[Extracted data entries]
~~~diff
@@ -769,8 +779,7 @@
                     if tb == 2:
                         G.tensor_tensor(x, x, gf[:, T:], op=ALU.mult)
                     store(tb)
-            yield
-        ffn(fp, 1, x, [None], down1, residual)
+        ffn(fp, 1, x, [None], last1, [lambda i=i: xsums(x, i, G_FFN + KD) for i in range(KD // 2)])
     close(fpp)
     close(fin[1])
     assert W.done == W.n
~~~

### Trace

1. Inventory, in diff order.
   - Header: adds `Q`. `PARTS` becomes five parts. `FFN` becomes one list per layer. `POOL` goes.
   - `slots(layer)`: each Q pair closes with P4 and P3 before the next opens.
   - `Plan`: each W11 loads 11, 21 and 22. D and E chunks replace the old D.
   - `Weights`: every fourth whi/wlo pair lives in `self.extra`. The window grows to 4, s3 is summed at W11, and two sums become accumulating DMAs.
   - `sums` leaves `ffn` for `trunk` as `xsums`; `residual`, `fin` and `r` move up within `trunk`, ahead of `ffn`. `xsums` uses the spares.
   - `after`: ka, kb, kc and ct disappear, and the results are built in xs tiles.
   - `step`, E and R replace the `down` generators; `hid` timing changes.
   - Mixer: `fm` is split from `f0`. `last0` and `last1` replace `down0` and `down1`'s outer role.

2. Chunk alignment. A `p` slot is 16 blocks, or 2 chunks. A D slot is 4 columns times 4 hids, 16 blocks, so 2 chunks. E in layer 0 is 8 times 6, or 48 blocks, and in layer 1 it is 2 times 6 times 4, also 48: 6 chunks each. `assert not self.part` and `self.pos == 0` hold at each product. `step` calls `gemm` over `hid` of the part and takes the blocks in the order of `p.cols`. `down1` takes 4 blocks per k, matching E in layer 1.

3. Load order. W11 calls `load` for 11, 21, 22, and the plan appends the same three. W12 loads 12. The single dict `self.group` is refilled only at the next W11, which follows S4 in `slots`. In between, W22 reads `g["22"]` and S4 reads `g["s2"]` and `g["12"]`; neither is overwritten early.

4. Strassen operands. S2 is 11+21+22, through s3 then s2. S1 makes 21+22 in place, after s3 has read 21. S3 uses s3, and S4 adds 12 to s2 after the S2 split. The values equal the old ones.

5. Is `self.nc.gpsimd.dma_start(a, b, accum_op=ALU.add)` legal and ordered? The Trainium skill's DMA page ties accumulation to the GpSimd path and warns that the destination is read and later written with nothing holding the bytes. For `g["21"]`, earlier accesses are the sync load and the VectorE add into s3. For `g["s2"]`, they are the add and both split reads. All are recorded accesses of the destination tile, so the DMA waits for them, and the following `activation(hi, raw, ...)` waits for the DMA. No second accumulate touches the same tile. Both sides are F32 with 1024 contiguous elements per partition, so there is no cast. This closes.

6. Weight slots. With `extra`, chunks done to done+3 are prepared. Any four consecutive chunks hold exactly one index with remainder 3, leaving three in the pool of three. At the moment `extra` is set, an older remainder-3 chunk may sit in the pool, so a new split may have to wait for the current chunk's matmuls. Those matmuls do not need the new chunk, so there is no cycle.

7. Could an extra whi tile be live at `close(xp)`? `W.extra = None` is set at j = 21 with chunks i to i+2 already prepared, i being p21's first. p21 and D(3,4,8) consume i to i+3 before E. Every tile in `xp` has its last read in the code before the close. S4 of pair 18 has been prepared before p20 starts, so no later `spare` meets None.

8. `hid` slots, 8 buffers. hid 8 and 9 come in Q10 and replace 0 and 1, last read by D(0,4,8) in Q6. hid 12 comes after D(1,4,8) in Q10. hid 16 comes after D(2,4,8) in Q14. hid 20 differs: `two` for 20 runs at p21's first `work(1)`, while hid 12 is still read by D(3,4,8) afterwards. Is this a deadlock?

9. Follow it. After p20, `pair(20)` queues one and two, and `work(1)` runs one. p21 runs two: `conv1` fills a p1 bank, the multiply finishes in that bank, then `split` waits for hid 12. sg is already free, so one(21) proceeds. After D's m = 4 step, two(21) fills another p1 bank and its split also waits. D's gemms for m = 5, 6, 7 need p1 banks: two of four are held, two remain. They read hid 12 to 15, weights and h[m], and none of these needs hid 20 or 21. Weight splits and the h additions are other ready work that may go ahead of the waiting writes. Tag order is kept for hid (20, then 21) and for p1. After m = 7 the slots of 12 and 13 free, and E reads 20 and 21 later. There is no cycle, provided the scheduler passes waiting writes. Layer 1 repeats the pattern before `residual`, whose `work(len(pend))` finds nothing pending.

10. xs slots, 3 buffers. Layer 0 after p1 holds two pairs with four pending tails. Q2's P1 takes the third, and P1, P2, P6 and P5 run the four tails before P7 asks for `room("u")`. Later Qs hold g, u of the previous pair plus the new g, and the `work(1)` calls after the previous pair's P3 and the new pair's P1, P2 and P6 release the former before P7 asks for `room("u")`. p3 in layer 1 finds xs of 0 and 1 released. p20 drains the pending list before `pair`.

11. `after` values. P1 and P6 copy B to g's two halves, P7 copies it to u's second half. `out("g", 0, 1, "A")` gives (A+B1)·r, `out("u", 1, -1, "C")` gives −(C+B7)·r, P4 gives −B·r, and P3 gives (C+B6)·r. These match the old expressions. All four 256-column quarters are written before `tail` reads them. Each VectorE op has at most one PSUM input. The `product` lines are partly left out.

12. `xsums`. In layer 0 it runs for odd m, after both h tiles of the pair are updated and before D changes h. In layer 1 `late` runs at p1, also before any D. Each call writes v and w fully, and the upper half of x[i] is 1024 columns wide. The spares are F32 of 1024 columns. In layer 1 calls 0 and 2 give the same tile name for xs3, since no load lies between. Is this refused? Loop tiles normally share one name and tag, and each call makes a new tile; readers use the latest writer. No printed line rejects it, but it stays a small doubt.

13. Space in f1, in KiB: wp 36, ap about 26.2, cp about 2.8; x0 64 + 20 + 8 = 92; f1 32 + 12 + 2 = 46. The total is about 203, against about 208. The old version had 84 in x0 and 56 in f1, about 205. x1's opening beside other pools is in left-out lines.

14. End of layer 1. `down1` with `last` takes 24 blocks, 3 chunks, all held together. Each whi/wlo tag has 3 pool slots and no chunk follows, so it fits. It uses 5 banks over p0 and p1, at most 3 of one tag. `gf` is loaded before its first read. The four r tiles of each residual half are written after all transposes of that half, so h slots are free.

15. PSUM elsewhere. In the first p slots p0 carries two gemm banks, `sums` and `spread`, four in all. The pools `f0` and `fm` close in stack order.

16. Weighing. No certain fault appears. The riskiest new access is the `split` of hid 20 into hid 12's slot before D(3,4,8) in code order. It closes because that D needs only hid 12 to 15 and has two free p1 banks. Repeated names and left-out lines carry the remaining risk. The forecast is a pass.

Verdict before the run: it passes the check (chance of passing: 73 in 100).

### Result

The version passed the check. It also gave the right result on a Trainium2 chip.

## What you need to do
The line with "15. PSUM elsewhere." and every line after it up to the end of the entries: output those exactly, and only those.

## Answer to this problem
15. PSUM elsewhere. In the first p slots p0 carries two gemm banks, `sums` and `spread`, four in all. The pools `f0` and `fm` close in stack order.

16. Weighing. No certain fault appears. The riskiest new access is the `split` of hid 20 into hid 12's slot before D(3,4,8) in code order. It closes because that D needs only hid 12 to 15 and has two free p1 banks. Repeated names and left-out lines carry the remaining risk. The forecast is a pass.

Verdict before the run: it passes the check (chance of passing: 73 in 100).

### Result

The version passed the check. It also gave the right result on a Trainium2 chip.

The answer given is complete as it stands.